Copy, from the entries below, each line in which the string "noise" appears.

**MATERIALS PROVIDED**.
_ _ _ _ _

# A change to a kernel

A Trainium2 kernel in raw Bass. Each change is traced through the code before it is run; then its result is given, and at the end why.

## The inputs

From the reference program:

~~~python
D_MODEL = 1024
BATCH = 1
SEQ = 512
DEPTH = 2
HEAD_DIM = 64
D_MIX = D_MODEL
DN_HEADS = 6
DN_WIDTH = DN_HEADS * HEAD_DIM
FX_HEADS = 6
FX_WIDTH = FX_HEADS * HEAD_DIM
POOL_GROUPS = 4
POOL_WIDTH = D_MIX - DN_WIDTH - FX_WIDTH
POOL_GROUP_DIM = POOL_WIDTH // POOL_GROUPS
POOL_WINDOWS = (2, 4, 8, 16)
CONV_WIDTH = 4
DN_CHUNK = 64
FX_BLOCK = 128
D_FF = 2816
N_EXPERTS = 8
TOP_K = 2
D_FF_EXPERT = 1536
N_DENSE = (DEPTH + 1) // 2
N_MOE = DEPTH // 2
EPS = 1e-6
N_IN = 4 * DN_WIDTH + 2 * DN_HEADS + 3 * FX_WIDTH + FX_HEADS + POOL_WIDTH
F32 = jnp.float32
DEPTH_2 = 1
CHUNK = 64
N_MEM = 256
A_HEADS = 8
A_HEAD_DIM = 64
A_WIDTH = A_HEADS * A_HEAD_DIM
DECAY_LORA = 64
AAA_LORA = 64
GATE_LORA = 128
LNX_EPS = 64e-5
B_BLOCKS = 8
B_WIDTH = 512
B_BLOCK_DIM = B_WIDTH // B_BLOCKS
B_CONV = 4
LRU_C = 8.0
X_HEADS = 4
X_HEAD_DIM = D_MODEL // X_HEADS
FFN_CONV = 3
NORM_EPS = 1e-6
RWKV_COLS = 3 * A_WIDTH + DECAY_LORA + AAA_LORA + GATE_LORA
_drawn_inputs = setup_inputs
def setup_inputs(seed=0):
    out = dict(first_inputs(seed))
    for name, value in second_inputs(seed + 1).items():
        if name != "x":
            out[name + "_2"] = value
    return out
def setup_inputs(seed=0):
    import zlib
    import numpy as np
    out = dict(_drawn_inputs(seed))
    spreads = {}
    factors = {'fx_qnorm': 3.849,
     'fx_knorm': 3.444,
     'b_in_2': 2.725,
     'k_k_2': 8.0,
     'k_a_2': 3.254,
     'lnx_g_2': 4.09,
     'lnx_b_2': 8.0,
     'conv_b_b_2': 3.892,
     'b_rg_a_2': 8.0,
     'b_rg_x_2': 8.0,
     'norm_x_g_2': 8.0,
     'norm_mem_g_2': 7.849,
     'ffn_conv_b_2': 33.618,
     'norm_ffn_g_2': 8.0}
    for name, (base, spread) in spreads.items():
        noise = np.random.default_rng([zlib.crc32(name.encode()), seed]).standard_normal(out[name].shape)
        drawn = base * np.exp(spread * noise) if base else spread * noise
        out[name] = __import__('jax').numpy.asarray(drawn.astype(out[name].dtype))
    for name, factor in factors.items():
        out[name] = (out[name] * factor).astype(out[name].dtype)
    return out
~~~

_ _ _ _ _

**REPLY TO THE TASK**.
        noise = np.random.default_rng([zlib.crc32(name.encode()), seed]).standard_normal(out[name].shape)
        drawn = base * np.exp(spread * noise) if base else spread * noise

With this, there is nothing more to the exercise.